### TASK DIRECTIONS
What is needed is an exact copy of every record.

### DATASET CONTENT
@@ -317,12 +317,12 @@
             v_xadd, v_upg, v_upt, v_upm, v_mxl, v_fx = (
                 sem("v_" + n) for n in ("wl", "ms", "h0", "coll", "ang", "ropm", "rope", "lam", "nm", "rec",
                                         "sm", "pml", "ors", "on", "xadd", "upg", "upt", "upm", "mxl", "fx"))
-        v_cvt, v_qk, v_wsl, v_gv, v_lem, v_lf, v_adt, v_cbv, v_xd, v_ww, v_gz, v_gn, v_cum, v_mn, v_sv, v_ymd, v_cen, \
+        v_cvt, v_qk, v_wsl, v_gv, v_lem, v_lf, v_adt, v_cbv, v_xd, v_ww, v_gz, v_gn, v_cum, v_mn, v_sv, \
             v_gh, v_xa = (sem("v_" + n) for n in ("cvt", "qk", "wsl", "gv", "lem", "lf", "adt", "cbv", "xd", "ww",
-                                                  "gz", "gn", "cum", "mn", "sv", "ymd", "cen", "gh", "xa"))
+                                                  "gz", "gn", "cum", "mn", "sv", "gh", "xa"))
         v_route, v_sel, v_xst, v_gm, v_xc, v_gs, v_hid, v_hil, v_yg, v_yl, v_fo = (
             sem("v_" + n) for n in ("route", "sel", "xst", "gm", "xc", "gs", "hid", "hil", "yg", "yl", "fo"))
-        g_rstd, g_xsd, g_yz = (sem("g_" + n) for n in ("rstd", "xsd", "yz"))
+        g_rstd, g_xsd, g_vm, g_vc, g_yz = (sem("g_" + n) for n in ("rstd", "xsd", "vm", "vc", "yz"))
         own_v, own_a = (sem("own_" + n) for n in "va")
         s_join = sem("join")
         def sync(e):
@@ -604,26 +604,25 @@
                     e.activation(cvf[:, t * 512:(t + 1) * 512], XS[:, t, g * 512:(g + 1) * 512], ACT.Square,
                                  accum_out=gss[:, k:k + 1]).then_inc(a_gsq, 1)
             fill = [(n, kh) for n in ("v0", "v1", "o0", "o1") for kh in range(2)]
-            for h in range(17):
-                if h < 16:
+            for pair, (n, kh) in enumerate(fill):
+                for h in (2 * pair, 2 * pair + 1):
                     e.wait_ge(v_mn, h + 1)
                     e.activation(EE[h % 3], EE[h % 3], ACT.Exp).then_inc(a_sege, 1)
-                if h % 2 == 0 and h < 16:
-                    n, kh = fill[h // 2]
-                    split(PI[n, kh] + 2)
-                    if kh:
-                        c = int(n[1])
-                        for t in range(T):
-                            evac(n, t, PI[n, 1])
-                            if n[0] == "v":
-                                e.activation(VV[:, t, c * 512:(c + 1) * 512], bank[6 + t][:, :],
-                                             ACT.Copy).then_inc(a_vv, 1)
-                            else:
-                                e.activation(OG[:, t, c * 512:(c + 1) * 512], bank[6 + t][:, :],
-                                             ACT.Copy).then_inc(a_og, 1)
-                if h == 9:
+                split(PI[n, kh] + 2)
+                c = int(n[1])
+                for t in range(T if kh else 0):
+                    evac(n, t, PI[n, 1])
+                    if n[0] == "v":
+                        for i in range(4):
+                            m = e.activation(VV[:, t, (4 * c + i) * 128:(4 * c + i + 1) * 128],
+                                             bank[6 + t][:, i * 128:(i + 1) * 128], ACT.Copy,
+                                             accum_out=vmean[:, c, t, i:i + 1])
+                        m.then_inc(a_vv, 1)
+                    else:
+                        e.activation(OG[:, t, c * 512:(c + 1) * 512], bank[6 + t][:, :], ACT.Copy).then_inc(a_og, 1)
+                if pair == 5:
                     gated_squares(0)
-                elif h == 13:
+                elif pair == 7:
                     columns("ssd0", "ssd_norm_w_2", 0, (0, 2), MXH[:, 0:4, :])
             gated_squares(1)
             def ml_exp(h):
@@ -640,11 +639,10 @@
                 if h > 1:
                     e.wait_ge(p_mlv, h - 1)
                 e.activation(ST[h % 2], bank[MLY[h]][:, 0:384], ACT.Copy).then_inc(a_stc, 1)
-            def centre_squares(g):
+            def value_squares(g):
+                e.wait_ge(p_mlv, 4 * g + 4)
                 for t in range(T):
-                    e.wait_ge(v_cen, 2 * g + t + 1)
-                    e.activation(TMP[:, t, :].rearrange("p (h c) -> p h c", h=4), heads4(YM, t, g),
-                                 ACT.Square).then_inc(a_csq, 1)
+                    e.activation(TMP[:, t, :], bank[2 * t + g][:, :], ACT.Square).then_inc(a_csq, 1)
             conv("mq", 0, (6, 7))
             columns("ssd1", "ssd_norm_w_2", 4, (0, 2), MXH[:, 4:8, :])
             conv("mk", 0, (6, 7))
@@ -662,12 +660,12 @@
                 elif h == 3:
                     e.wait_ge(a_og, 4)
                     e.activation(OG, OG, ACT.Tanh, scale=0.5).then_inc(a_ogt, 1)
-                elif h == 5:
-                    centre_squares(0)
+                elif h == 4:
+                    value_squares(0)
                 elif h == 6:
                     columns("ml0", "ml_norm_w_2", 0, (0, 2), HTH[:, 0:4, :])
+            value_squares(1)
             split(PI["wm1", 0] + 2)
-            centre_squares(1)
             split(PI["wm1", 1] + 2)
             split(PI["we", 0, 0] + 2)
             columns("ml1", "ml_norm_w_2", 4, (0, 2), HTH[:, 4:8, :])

### RESPONSE TO THE EXERCISE
@@ -317,12 +317,12 @@
             v_xadd, v_upg, v_upt, v_upm, v_mxl, v_fx = (
                 sem("v_" + n) for n in ("wl", "ms", "h0", "coll", "ang", "ropm", "rope", "lam", "nm", "rec",
                                         "sm", "pml", "ors", "on", "xadd", "upg", "upt", "upm", "mxl", "fx"))
-        v_cvt, v_qk, v_wsl, v_gv, v_lem, v_lf, v_adt, v_cbv, v_xd, v_ww, v_gz, v_gn, v_cum, v_mn, v_sv, v_ymd, v_cen, \
+        v_cvt, v_qk, v_wsl, v_gv, v_lem, v_lf, v_adt, v_cbv, v_xd, v_ww, v_gz, v_gn, v_cum, v_mn, v_sv, \
             v_gh, v_xa = (sem("v_" + n) for n in ("cvt", "qk", "wsl", "gv", "lem", "lf", "adt", "cbv", "xd", "ww",
-                                                  "gz", "gn", "cum", "mn", "sv", "ymd", "cen", "gh", "xa"))
+                                                  "gz", "gn", "cum", "mn", "sv", "gh", "xa"))
         v_route, v_sel, v_xst, v_gm, v_xc, v_gs, v_hid, v_hil, v_yg, v_yl, v_fo = (
             sem("v_" + n) for n in ("route", "sel", "xst", "gm", "xc", "gs", "hid", "hil", "yg", "yl", "fo"))
-        g_rstd, g_xsd, g_yz = (sem("g_" + n) for n in ("rstd", "xsd", "yz"))
+        g_rstd, g_xsd, g_vm, g_vc, g_yz = (sem("g_" + n) for n in ("rstd", "xsd", "vm", "vc", "yz"))
         own_v, own_a = (sem("own_" + n) for n in "va")
         s_join = sem("join")
         def sync(e):
@@ -604,26 +604,25 @@
                     e.activation(cvf[:, t * 512:(t + 1) * 512], XS[:, t, g * 512:(g + 1) * 512], ACT.Square,
                                  accum_out=gss[:, k:k + 1]).then_inc(a_gsq, 1)
             fill = [(n, kh) for n in ("v0", "v1", "o0", "o1") for kh in range(2)]
-            for h in range(17):
-                if h < 16:
+            for pair, (n, kh) in enumerate(fill):
+                for h in (2 * pair, 2 * pair + 1):
                     e.wait_ge(v_mn, h + 1)
                     e.activation(EE[h % 3], EE[h % 3], ACT.Exp).then_inc(a_sege, 1)
-                if h % 2 == 0 and h < 16:
-                    n, kh = fill[h // 2]
-                    split(PI[n, kh] + 2)
-                    if kh:
-                        c = int(n[1])
-                        for t in range(T):
-                            evac(n, t, PI[n, 1])
-                            if n[0] == "v":
-                                e.activation(VV[:, t, c * 512:(c + 1) * 512], bank[6 + t][:, :],
-                                             ACT.Copy).then_inc(a_vv, 1)
-                            else:
-                                e.activation(OG[:, t, c * 512:(c + 1) * 512], bank[6 + t][:, :],
-                                             ACT.Copy).then_inc(a_og, 1)
-                if h == 9:
+                split(PI[n, kh] + 2)
+                c = int(n[1])
+                for t in range(T if kh else 0):
+                    evac(n, t, PI[n, 1])
+                    if n[0] == "v":
+                        for i in range(4):
+                            m = e.activation(VV[:, t, (4 * c + i) * 128:(4 * c + i + 1) * 128],
+                                             bank[6 + t][:, i * 128:(i + 1) * 128], ACT.Copy,
+                                             accum_out=vmean[:, c, t, i:i + 1])
+                        m.then_inc(a_vv, 1)
+                    else:
+                        e.activation(OG[:, t, c * 512:(c + 1) * 512], bank[6 + t][:, :], ACT.Copy).then_inc(a_og, 1)
+                if pair == 5:
                     gated_squares(0)
-                elif h == 13:
+                elif pair == 7:
                     columns("ssd0", "ssd_norm_w_2", 0, (0, 2), MXH[:, 0:4, :])
             gated_squares(1)
             def ml_exp(h):
@@ -640,11 +639,10 @@
                 if h > 1:
                     e.wait_ge(p_mlv, h - 1)
                 e.activation(ST[h % 2], bank[MLY[h]][:, 0:384], ACT.Copy).then_inc(a_stc, 1)
-            def centre_squares(g):
+            def value_squares(g):
+                e.wait_ge(p_mlv, 4 * g + 4)
                 for t in range(T):
-                    e.wait_ge(v_cen, 2 * g + t + 1)
-                    e.activation(TMP[:, t, :].rearrange("p (h c) -> p h c", h=4), heads4(YM, t, g),
-                                 ACT.Square).then_inc(a_csq, 1)
+                    e.activation(TMP[:, t, :], bank[2 * t + g][:, :], ACT.Square).then_inc(a_csq, 1)
             conv("mq", 0, (6, 7))
             columns("ssd1", "ssd_norm_w_2", 4, (0, 2), MXH[:, 4:8, :])
             conv("mk", 0, (6, 7))
@@ -662,12 +660,12 @@
                 elif h == 3:
                     e.wait_ge(a_og, 4)
                     e.activation(OG, OG, ACT.Tanh, scale=0.5).then_inc(a_ogt, 1)
-                elif h == 5:
-                    centre_squares(0)
+                elif h == 4:
+                    value_squares(0)
                 elif h == 6:
                     columns("ml0", "ml_norm_w_2", 0, (0, 2), HTH[:, 0:4, :])
+            value_squares(1)
             split(PI["wm1", 0] + 2)
-            centre_squares(1)
             split(PI["wm1", 1] + 2)
             split(PI["we", 0, 0] + 2)
             columns("ml1", "ml_norm_w_2", 4, (0, 2), HTH[:, 4:8, :])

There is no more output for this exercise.